## What you should do
Return every line of the data that contains the string "still".
(Task material)
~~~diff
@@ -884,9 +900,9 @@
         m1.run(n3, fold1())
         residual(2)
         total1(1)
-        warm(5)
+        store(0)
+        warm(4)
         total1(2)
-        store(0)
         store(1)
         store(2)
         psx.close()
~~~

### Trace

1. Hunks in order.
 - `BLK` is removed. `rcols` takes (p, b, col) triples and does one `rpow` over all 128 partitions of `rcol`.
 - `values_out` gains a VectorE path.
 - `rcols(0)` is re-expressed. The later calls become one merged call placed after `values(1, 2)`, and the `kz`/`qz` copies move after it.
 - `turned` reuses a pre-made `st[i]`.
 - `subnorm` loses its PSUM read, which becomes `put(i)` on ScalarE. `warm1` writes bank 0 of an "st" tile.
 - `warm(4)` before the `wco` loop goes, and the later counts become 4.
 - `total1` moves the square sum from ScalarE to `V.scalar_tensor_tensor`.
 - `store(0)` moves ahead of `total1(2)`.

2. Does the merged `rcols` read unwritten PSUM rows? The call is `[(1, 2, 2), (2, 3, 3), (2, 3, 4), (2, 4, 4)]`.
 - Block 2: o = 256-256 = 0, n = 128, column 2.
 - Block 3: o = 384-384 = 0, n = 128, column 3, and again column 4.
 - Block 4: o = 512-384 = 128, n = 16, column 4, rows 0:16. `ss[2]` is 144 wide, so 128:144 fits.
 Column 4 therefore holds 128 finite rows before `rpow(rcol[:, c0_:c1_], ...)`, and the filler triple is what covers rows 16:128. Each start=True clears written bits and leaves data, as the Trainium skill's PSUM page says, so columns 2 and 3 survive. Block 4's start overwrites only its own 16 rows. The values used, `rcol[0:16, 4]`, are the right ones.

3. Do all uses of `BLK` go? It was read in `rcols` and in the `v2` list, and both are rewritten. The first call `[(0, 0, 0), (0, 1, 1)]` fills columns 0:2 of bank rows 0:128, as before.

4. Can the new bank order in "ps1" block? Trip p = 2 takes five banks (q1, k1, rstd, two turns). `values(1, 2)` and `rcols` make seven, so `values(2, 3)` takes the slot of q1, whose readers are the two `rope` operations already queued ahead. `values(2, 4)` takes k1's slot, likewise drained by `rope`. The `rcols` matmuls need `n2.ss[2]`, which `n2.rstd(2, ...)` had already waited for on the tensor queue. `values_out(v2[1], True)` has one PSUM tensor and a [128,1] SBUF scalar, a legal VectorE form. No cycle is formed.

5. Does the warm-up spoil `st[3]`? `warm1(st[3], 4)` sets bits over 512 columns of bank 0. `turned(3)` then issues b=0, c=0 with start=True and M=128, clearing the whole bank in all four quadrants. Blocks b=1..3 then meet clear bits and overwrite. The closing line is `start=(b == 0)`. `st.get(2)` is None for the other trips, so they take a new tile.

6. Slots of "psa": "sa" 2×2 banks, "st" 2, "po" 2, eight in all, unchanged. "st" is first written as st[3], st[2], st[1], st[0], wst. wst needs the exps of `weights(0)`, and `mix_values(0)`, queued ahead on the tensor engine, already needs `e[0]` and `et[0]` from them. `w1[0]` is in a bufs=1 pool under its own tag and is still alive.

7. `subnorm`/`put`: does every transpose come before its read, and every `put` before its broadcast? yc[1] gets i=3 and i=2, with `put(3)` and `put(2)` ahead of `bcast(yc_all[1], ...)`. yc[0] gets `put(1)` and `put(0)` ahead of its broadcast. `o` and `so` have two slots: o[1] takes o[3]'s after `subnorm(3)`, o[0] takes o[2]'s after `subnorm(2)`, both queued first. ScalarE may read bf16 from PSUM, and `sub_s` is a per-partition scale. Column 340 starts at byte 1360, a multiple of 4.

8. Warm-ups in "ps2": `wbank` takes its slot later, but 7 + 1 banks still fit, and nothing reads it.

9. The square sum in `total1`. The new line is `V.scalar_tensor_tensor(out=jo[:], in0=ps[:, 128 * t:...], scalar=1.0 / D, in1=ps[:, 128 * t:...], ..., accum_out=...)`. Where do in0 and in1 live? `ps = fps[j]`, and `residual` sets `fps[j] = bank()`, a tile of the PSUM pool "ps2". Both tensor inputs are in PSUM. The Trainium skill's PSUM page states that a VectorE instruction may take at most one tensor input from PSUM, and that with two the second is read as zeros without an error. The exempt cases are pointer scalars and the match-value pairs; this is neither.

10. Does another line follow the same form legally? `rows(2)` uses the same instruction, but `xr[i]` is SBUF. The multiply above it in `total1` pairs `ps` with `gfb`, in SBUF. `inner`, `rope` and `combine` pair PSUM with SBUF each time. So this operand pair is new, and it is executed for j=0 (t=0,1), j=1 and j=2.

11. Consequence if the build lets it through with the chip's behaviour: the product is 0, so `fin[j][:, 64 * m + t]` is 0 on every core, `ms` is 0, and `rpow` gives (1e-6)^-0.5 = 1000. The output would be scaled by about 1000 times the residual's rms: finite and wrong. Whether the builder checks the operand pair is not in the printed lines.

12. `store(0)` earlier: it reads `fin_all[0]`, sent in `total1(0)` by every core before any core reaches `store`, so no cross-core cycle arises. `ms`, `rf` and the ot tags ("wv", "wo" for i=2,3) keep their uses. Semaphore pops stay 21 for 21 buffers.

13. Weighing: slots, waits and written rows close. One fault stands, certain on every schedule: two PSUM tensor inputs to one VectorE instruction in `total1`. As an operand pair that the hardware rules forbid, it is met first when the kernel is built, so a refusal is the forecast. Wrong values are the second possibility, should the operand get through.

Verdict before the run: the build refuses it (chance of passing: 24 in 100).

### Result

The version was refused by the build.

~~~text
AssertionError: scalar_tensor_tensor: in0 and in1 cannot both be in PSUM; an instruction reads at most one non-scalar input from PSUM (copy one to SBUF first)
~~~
(End Task material)
(Task material)
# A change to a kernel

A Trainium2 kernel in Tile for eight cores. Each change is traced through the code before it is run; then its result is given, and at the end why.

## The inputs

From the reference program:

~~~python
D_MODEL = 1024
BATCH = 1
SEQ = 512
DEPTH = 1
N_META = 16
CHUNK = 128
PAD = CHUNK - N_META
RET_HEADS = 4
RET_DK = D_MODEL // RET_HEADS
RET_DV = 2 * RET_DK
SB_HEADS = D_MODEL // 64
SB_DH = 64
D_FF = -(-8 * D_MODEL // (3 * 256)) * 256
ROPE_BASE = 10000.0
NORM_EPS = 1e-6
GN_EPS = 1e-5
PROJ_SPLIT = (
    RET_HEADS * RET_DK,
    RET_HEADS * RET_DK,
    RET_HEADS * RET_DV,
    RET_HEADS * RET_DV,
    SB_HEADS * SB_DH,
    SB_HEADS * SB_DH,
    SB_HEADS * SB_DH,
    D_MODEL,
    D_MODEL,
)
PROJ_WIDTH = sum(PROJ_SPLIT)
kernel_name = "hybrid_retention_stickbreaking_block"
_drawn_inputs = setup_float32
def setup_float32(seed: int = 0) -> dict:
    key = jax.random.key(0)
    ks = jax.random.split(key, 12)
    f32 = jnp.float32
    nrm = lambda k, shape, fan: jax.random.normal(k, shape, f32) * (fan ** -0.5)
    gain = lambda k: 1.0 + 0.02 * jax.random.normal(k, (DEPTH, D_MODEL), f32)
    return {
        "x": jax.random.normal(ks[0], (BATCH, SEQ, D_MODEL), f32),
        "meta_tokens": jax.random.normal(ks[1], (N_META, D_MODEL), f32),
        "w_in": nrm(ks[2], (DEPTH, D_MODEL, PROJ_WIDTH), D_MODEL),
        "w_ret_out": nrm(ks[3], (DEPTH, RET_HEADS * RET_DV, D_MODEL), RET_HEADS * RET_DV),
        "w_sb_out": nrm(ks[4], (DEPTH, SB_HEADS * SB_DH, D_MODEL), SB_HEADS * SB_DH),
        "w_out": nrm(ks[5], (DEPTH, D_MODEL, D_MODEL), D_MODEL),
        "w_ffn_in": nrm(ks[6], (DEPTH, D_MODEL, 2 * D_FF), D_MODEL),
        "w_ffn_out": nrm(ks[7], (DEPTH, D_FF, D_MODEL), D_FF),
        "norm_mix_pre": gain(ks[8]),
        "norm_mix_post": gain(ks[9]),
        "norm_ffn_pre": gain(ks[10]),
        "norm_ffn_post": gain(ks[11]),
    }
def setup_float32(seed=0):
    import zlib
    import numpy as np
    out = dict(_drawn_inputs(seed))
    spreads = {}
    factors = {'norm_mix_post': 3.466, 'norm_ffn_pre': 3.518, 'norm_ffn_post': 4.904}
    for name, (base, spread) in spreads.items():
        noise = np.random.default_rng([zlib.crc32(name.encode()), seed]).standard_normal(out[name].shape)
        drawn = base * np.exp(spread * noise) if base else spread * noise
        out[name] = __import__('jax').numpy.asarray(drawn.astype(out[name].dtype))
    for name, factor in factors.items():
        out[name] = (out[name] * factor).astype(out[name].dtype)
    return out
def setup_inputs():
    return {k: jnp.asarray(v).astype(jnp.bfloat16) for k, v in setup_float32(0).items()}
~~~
(End Task material)
## Output of the exercise
6. Slots of "psa": "sa" 2×2 banks, "st" 2, "po" 2, eight in all, unchanged. "st" is first written as st[3], st[2], st[1], st[0], wst. wst needs the exps of `weights(0)`, and `mix_values(0)`, queued ahead on the tensor engine, already needs `e[0]` and `et[0]` from them. `w1[0]` is in a bufs=1 pool under its own tag and is still alive.
8. Warm-ups in "ps2": `wbank` takes its slot later, but 7 + 1 banks still fit, and nothing reads it.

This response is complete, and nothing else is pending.